Task material:

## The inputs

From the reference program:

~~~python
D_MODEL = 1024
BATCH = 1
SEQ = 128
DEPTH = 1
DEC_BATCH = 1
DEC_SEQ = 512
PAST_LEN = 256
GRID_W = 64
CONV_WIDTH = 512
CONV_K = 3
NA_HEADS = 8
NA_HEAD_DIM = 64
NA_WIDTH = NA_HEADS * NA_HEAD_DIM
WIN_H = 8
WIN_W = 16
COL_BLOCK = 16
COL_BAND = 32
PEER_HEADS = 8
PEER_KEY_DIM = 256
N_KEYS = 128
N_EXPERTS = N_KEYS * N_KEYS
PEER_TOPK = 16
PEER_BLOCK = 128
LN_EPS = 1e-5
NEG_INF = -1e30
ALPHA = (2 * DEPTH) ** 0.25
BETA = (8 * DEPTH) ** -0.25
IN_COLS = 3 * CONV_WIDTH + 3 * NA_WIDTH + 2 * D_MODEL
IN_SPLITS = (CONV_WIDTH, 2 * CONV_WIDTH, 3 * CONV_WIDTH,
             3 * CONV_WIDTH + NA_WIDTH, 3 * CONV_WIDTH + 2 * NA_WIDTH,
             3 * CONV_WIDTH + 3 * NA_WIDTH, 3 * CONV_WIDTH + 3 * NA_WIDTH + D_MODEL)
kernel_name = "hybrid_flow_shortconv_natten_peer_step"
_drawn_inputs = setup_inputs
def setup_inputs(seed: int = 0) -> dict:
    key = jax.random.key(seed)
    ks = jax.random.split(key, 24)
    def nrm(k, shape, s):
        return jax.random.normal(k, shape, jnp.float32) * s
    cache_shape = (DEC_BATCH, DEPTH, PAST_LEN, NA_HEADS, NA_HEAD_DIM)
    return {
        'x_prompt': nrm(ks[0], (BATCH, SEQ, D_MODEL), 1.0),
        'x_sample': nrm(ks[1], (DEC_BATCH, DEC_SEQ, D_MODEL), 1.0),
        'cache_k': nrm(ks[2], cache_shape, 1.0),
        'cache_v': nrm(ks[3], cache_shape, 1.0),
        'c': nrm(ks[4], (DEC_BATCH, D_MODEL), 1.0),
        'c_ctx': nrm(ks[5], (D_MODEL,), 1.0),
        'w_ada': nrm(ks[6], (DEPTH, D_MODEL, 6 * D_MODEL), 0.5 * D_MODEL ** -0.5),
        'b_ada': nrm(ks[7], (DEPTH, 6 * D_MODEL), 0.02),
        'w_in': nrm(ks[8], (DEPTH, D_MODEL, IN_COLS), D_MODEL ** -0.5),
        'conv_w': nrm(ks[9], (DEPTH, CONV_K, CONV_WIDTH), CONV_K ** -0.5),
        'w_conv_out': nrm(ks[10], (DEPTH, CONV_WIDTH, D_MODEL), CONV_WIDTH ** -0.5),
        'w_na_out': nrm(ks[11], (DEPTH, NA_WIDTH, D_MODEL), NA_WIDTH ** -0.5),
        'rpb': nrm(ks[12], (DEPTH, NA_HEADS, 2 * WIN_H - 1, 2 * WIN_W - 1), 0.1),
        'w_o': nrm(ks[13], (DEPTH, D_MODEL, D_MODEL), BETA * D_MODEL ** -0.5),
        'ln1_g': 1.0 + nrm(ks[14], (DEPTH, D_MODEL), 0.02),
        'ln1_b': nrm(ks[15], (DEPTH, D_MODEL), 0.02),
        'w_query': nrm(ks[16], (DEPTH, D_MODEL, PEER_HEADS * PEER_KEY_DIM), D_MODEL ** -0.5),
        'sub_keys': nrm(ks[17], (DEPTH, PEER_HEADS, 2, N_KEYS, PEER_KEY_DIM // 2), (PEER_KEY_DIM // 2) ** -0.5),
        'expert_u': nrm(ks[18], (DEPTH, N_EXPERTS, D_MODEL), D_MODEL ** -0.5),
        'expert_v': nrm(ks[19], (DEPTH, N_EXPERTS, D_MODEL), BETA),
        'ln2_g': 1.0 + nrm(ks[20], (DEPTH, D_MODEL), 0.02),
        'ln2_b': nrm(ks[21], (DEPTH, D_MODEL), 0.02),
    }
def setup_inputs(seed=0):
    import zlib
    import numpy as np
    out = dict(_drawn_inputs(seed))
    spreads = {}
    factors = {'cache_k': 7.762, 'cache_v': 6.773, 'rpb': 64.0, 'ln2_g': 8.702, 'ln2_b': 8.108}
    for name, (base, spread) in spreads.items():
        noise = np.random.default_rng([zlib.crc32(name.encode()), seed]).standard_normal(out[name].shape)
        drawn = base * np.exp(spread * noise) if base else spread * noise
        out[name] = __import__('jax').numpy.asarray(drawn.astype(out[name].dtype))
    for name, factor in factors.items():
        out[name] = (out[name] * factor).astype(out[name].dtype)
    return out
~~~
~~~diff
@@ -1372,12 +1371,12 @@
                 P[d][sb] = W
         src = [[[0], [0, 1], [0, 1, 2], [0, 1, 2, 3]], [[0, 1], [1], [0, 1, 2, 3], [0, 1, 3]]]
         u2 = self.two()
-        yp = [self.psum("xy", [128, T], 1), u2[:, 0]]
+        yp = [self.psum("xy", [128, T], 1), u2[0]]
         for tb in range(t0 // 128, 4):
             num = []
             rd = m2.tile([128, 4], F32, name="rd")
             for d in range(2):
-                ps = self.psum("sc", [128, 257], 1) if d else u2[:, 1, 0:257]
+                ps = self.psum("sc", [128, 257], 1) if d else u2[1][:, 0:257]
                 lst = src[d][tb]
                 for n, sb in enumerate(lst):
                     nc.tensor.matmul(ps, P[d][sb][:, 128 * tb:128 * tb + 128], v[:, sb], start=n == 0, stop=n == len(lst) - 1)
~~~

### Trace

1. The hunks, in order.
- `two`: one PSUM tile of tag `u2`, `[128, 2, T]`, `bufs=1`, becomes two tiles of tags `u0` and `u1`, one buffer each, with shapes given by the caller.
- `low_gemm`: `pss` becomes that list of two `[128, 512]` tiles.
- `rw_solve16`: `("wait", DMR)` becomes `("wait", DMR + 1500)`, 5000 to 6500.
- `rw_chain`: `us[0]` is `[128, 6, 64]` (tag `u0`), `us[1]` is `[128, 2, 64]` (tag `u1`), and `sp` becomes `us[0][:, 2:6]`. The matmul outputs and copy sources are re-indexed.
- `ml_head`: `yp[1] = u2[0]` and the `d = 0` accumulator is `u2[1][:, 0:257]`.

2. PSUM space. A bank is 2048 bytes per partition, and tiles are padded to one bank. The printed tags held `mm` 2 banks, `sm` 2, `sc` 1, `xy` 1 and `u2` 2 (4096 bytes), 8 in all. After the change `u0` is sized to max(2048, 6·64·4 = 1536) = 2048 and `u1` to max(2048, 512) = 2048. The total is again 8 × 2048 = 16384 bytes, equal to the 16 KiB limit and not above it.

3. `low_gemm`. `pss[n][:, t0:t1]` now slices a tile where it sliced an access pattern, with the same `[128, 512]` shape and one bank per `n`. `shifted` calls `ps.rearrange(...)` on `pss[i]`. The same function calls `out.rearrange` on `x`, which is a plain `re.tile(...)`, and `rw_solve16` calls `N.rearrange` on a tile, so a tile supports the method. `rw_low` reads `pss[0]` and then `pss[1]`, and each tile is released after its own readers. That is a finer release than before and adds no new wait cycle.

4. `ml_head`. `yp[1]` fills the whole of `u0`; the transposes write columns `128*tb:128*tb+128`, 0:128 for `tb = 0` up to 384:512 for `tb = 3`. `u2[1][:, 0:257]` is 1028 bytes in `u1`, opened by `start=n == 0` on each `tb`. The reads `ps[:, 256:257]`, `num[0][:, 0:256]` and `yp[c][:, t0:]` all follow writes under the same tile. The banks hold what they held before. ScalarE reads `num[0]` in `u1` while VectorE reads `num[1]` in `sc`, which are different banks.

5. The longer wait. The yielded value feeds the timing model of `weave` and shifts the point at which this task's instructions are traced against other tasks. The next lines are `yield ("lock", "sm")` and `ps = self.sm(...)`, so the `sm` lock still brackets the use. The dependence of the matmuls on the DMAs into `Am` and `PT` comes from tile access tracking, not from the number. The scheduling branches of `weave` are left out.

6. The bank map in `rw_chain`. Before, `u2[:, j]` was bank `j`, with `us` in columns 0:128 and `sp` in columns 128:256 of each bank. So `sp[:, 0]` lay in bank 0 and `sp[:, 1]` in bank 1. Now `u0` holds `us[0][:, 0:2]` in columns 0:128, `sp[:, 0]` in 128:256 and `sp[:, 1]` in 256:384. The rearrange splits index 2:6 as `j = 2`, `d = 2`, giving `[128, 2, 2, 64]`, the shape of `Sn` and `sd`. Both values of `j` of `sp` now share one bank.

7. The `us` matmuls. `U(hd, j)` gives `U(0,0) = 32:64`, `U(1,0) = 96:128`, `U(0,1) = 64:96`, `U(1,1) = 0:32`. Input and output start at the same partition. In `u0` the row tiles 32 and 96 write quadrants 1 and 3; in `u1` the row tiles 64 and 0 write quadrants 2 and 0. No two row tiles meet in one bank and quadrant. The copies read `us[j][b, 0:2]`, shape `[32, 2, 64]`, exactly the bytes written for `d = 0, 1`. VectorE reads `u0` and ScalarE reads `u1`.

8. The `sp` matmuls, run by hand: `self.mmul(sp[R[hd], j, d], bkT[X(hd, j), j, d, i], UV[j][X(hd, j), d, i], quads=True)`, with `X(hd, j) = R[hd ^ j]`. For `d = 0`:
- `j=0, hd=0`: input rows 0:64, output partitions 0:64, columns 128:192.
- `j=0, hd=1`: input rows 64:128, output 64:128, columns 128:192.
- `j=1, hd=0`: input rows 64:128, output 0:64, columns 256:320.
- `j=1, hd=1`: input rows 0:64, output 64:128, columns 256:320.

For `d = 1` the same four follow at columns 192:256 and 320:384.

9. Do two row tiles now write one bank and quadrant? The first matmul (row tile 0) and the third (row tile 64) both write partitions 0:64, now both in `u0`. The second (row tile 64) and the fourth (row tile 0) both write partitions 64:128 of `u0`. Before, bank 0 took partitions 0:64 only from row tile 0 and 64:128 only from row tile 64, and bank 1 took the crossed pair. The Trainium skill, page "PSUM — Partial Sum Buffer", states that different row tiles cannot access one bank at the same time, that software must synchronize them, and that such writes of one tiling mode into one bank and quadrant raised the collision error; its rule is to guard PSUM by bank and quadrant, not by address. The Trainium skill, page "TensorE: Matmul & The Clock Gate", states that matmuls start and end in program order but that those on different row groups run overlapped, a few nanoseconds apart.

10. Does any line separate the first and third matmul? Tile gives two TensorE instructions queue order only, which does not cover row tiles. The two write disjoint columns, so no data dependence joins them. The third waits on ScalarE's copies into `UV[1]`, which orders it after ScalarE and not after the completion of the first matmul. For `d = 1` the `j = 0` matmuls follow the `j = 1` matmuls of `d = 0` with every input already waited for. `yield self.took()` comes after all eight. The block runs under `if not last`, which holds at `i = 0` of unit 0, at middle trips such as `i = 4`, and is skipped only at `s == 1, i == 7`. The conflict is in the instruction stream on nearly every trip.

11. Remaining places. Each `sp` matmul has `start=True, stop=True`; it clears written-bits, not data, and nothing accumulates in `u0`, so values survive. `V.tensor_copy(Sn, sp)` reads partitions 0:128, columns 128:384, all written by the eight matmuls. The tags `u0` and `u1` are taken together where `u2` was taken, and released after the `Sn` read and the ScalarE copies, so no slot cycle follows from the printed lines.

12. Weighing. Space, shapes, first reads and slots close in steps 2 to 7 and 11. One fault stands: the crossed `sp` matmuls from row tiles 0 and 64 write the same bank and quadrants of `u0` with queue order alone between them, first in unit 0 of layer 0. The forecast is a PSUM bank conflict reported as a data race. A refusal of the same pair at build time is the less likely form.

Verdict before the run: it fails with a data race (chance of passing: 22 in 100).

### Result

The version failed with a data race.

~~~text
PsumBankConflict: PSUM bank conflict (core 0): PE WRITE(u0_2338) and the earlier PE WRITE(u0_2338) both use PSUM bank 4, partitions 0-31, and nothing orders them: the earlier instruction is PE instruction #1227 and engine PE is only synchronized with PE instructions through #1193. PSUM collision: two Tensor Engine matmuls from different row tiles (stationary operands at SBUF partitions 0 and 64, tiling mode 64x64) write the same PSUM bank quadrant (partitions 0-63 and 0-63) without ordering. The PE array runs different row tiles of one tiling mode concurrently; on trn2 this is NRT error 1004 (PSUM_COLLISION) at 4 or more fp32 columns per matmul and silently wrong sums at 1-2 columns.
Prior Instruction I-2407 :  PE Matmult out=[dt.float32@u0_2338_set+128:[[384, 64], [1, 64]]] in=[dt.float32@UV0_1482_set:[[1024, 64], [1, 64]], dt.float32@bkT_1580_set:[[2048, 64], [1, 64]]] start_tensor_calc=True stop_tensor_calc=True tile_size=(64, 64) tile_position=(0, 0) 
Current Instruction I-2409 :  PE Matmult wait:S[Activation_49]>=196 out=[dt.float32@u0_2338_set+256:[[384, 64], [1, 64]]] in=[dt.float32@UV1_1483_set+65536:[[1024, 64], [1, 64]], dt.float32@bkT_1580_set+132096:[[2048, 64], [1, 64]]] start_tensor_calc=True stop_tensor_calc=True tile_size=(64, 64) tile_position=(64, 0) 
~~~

Task requirements: Starting at the line that contains "11. Remaining places." and stopping after the line that contains "Prior Instruction I-2407", write out every line exactly as it appears above, and no other line.

Expected answer:
11. Remaining places. Each `sp` matmul has `start=True, stop=True`; it clears written-bits, not data, and nothing accumulates in `u0`, so values survive. `V.tensor_copy(Sn, sp)` reads partitions 0:128, columns 128:384, all written by the eight matmuls. The tags `u0` and `u1` are taken together where `u2` was taken, and released after the `Sn` read and the ScalarE copies, so no slot cycle follows from the printed lines.

12. Weighing. Space, shapes, first reads and slots close in steps 2 to 7 and 11. One fault stands: the crossed `sp` matmuls from row tiles 0 and 64 write the same bank and quadrants of `u0` with queue order alone between them, first in unit 0 of layer 0. The forecast is a PSUM bank conflict reported as a data race. A refusal of the same pair at build time is the less likely form.

Verdict before the run: it fails with a data race (chance of passing: 22 in 100).

### Result

The version failed with a data race.

~~~text
PsumBankConflict: PSUM bank conflict (core 0): PE WRITE(u0_2338) and the earlier PE WRITE(u0_2338) both use PSUM bank 4, partitions 0-31, and nothing orders them: the earlier instruction is PE instruction #1227 and engine PE is only synchronized with PE instructions through #1193. PSUM collision: two Tensor Engine matmuls from different row tiles (stationary operands at SBUF partitions 0 and 64, tiling mode 64x64) write the same PSUM bank quadrant (partitions 0-63 and 0-63) without ordering. The PE array runs different row tiles of one tiling mode concurrently; on trn2 this is NRT error 1004 (PSUM_COLLISION) at 4 or more fp32 columns per matmul and silently wrong sums at 1-2 columns.
Prior Instruction I-2407 :  PE Matmult out=[dt.float32@u0_2338_set+128:[[384, 64], [1, 64]]] in=[dt.float32@UV0_1482_set:[[1024, 64], [1, 64]], dt.float32@bkT_1580_set:[[2048, 64], [1, 64]]] start_tensor_calc=True stop_tensor_calc=True tile_size=(64, 64) tile_position=(0, 0) 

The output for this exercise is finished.